### Assigned task
After locating the line with "- n=5: [27, 28] on both." in the data that follows, return it and every later line exactly, up to and including the line with "The printed early".

### Data
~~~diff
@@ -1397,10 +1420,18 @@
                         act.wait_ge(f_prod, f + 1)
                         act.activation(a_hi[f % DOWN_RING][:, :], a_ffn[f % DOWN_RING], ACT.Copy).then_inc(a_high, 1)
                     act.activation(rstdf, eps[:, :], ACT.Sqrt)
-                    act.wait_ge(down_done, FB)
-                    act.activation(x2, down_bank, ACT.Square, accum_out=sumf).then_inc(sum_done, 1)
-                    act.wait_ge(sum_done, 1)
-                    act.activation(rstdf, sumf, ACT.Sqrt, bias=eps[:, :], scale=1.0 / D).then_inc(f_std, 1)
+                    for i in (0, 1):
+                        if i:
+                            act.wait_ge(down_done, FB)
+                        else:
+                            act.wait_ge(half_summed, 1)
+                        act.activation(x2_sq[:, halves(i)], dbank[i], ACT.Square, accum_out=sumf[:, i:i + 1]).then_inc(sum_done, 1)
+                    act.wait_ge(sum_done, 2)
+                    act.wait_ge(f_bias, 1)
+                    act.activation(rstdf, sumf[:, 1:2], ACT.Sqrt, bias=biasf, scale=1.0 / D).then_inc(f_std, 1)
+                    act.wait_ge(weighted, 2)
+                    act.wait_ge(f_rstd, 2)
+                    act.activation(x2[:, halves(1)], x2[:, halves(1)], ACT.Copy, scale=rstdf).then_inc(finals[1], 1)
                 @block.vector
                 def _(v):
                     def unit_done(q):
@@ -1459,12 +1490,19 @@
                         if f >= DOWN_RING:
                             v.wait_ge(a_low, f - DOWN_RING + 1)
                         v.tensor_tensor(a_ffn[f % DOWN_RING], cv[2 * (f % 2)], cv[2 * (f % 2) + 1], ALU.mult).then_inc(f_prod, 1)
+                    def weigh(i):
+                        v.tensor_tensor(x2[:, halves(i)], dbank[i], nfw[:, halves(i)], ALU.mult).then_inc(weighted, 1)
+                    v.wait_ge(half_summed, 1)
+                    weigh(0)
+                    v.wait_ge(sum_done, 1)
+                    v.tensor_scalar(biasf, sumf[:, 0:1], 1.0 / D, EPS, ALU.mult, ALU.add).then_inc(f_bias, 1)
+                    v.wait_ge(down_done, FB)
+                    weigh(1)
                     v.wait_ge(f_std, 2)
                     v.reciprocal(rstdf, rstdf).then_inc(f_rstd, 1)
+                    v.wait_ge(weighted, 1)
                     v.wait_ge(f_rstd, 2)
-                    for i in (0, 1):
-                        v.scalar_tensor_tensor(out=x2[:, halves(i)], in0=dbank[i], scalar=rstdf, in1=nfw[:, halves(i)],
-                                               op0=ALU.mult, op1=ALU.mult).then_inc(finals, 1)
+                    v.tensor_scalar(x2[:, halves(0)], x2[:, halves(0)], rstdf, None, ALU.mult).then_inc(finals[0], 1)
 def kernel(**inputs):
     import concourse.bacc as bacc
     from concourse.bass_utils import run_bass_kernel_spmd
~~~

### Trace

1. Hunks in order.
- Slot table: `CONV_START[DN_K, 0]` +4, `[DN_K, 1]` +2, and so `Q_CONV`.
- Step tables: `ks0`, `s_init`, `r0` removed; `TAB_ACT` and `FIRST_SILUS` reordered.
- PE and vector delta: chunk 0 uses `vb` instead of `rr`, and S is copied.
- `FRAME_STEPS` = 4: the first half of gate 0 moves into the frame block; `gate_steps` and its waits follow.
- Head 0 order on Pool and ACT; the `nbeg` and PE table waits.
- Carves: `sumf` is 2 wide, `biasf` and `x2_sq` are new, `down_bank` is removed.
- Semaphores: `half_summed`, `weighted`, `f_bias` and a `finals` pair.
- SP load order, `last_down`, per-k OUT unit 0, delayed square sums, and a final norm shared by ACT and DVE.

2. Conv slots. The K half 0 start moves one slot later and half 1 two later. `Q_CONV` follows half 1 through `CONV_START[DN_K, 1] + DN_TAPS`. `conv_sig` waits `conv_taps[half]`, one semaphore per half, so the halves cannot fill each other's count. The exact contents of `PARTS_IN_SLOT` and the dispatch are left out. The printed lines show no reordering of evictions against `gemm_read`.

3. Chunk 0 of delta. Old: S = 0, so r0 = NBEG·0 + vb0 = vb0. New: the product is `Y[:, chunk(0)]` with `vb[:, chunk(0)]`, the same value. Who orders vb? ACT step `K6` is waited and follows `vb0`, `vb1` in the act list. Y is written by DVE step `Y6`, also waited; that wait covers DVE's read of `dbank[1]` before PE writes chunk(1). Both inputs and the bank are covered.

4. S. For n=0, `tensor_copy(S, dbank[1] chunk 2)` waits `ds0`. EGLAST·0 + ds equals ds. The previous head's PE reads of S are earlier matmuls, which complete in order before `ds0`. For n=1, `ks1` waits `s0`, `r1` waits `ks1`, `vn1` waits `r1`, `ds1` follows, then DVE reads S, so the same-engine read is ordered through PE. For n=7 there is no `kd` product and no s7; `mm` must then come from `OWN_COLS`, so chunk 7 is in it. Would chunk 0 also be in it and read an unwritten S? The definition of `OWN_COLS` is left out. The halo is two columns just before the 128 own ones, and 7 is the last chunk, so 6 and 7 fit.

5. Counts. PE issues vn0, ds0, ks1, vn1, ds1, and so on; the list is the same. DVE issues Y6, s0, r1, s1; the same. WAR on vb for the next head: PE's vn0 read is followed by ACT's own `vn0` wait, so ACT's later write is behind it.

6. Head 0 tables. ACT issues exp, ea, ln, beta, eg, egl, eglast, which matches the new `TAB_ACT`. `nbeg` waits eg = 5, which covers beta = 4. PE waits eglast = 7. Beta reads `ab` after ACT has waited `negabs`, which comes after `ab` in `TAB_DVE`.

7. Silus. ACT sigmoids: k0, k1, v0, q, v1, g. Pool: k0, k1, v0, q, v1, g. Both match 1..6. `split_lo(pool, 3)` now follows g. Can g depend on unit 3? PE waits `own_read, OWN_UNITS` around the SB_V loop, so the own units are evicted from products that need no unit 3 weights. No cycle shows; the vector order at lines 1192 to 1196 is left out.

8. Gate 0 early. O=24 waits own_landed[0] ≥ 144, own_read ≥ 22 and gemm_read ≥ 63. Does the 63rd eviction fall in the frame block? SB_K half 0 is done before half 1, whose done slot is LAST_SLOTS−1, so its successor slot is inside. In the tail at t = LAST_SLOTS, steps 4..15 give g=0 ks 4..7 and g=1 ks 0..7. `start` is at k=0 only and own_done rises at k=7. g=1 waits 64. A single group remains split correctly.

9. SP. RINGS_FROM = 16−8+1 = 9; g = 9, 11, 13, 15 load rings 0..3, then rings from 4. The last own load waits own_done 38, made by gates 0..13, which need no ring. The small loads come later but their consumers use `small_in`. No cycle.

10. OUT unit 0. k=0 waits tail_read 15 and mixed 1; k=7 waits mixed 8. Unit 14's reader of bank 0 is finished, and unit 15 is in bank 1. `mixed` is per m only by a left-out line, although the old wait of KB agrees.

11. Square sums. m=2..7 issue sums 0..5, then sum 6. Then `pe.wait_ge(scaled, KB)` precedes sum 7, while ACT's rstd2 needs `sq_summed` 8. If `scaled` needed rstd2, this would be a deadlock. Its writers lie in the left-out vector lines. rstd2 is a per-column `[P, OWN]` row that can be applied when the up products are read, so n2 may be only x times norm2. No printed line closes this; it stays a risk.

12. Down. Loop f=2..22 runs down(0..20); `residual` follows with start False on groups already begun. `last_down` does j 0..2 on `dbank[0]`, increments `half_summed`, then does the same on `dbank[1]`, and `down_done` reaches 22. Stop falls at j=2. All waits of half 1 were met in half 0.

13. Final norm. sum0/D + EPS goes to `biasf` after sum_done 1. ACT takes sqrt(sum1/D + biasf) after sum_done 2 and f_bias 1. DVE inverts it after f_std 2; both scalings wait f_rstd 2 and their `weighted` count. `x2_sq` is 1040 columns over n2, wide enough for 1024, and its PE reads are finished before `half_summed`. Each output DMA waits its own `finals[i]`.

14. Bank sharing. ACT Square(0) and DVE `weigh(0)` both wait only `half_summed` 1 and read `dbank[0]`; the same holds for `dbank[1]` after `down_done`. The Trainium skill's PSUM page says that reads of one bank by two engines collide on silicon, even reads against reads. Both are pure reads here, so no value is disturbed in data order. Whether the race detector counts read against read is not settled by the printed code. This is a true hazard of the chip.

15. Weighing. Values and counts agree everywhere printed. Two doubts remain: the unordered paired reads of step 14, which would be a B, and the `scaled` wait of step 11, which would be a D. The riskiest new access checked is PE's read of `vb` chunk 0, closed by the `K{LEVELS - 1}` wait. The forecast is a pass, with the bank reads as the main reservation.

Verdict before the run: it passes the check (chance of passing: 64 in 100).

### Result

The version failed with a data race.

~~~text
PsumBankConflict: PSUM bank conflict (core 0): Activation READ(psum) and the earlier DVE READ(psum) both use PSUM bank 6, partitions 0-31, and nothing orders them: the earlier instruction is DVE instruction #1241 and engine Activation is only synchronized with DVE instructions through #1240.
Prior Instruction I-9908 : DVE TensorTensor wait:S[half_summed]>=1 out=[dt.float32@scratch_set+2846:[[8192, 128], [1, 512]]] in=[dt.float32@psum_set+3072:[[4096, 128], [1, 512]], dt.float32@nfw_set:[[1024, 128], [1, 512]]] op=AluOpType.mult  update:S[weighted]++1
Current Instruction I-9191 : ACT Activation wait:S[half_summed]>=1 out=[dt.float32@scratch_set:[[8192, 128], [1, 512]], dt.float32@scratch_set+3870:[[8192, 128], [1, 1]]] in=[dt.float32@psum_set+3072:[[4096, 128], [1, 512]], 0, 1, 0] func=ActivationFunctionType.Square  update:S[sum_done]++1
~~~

==

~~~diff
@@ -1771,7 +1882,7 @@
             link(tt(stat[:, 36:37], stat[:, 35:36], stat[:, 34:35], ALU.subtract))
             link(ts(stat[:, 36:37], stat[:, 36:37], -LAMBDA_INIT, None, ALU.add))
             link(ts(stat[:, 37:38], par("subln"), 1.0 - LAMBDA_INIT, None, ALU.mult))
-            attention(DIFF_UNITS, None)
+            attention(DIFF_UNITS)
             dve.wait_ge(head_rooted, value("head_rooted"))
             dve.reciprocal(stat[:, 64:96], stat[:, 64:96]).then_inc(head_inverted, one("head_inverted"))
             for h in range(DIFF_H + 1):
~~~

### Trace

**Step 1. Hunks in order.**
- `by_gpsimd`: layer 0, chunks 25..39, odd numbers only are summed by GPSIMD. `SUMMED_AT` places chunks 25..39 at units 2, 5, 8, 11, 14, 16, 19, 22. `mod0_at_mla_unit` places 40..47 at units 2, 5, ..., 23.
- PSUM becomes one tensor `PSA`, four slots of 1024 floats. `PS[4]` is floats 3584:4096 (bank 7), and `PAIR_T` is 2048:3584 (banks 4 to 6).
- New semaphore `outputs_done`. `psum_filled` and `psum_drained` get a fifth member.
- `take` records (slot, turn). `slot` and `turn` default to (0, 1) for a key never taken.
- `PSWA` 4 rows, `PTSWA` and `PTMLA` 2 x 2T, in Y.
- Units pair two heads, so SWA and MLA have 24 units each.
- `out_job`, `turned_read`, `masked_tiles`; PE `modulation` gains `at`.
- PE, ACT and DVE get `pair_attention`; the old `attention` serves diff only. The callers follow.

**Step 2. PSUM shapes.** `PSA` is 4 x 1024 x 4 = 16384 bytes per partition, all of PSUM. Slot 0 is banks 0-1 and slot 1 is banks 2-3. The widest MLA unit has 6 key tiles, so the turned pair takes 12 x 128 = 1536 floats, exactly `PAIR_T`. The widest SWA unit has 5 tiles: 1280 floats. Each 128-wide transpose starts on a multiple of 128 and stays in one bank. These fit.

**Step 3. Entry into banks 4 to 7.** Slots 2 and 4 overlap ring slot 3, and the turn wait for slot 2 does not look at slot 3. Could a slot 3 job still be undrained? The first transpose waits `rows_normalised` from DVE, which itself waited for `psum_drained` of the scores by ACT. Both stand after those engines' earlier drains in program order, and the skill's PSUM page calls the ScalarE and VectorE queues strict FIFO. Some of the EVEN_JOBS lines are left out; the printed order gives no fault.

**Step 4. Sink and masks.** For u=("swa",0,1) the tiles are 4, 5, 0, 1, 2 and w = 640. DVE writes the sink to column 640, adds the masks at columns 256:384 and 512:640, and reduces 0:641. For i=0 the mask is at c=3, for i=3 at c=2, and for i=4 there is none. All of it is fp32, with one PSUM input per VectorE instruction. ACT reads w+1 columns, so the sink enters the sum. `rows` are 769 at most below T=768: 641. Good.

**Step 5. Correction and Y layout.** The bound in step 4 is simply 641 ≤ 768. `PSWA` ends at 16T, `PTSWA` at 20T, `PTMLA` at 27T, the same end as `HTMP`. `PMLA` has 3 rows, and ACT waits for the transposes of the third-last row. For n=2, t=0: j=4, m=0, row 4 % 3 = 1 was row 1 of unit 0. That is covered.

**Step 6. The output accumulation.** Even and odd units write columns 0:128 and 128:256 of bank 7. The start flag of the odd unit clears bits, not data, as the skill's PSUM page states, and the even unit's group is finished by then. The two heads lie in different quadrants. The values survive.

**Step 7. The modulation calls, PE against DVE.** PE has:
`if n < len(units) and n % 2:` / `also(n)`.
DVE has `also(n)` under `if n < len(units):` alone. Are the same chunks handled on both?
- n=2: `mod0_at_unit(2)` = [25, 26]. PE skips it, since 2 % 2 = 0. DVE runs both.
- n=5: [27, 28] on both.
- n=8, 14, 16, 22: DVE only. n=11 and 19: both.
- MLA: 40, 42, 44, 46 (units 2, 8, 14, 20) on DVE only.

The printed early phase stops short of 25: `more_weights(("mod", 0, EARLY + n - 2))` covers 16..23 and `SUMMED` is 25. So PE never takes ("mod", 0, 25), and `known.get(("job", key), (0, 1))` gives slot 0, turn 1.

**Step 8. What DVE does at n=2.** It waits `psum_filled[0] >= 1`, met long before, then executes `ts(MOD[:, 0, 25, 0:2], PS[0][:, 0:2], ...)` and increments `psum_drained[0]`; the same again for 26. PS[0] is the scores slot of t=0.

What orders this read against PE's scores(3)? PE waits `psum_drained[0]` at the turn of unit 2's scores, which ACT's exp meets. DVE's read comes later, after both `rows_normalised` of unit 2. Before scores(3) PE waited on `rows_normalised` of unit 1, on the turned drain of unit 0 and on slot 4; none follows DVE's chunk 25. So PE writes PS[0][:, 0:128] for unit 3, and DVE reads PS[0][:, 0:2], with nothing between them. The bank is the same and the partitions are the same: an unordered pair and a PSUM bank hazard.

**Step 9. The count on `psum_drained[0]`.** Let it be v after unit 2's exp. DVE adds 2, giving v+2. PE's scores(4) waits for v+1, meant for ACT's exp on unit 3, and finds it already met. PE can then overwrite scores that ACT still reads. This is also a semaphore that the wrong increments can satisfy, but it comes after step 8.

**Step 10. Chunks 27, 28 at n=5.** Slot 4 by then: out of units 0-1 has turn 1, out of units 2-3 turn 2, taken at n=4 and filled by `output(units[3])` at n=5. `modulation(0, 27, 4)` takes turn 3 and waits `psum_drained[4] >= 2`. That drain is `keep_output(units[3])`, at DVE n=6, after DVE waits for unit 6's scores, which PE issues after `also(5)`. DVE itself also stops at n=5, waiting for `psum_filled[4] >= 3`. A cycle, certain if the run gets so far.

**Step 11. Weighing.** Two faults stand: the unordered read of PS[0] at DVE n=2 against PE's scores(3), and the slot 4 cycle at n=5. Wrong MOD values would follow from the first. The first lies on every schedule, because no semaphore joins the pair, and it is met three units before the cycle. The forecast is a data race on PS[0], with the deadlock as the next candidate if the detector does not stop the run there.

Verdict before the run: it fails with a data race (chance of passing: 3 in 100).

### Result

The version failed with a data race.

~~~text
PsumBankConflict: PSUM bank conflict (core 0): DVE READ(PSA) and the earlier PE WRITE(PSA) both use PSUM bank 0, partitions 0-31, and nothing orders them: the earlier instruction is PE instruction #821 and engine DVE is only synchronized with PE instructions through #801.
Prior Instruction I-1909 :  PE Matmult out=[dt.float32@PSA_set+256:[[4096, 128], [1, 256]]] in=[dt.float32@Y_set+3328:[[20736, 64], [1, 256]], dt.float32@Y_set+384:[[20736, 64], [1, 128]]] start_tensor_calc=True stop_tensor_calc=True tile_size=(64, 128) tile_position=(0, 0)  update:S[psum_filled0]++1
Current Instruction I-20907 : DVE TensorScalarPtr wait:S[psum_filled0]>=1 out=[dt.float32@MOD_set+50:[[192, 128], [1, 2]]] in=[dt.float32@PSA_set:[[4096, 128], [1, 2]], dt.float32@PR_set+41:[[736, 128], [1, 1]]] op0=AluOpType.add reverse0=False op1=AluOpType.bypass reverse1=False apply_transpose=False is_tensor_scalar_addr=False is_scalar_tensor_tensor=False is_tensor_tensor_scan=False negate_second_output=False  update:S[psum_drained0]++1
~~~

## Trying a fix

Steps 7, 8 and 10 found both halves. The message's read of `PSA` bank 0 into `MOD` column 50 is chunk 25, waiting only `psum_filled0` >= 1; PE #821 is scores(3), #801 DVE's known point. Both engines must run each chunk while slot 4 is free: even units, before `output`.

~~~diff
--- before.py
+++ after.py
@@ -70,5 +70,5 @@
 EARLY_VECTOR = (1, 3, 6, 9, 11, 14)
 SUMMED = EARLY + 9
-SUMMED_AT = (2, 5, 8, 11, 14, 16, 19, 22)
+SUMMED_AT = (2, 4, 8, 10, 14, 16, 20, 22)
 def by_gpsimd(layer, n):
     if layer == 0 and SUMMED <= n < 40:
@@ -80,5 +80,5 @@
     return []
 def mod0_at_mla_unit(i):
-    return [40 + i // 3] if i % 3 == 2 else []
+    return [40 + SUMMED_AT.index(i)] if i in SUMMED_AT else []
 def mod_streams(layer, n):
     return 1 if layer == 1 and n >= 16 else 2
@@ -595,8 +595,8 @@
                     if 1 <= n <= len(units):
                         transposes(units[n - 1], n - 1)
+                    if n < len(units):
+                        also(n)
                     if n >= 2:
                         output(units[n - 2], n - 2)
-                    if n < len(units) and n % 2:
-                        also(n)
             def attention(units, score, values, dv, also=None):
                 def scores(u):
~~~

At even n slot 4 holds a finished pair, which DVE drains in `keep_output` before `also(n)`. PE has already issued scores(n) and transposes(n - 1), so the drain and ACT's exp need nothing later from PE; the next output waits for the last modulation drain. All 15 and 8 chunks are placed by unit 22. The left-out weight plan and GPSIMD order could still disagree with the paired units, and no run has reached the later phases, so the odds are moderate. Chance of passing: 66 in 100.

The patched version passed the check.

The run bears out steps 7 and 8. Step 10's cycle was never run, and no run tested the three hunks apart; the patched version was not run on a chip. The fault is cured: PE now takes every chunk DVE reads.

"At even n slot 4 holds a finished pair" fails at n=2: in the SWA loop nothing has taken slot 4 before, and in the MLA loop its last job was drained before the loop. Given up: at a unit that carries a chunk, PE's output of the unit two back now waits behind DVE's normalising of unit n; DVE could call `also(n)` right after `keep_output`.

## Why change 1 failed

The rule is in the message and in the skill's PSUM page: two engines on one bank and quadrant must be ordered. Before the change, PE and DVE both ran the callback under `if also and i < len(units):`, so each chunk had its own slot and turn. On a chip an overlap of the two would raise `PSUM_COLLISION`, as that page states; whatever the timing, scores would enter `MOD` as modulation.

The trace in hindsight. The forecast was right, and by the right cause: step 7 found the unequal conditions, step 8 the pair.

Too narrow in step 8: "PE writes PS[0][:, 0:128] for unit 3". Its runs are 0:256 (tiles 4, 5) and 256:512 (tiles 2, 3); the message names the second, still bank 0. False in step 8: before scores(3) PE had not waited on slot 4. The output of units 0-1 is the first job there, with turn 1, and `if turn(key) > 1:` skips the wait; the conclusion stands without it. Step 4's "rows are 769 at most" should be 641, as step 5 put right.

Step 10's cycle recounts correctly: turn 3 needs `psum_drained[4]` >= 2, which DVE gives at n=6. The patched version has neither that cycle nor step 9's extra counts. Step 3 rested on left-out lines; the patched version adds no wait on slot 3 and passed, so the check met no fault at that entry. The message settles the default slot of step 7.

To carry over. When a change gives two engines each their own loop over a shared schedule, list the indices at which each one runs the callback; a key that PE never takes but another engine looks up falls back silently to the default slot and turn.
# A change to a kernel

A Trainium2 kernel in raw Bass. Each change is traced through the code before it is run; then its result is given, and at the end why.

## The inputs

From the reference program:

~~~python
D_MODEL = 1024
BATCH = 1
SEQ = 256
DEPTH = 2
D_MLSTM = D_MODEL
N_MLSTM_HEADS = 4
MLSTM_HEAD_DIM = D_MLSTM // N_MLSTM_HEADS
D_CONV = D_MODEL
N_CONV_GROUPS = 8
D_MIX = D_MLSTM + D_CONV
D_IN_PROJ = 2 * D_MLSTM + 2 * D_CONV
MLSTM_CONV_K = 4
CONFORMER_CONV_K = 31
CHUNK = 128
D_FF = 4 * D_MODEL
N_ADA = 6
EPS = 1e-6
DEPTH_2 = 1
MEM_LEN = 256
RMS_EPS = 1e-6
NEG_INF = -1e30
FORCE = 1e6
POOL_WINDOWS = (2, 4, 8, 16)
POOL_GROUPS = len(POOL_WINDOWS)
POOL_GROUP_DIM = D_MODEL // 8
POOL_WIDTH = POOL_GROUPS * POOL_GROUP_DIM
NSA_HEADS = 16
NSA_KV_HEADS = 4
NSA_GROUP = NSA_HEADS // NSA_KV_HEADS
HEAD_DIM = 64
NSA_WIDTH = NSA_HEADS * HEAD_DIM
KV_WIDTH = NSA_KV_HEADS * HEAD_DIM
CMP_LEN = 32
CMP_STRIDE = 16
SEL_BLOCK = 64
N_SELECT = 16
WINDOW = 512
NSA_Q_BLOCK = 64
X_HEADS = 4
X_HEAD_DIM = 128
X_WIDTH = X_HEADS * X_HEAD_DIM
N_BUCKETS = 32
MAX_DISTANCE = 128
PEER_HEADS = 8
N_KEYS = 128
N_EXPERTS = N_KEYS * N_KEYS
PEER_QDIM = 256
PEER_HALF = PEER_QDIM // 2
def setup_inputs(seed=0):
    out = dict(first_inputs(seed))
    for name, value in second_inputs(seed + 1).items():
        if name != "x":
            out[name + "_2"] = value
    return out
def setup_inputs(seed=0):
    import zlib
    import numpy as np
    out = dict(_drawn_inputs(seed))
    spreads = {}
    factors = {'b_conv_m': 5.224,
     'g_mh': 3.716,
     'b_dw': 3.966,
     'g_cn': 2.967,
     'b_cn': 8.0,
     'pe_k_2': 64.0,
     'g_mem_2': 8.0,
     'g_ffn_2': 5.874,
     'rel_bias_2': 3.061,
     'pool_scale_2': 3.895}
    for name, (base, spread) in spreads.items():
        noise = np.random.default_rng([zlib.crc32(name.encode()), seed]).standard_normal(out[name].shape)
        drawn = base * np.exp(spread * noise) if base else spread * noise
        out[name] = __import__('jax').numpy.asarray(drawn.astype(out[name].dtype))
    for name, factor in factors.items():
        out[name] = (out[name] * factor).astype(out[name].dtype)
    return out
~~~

### Task response
- n=5: [27, 28] on both.
- n=8, 14, 16, 22: DVE only. n=11 and 19: both.
- MLA: 40, 42, 44, 46 (units 2, 8, 14, 20) on DVE only.

The printed early phase stops short of 25: `more_weights(("mod", 0, EARLY + n - 2))` covers 16..23 and `SUMMED` is 25. So PE never takes ("mod", 0, 25), and `known.get(("job", key), (0, 1))` gives slot 0, turn 1.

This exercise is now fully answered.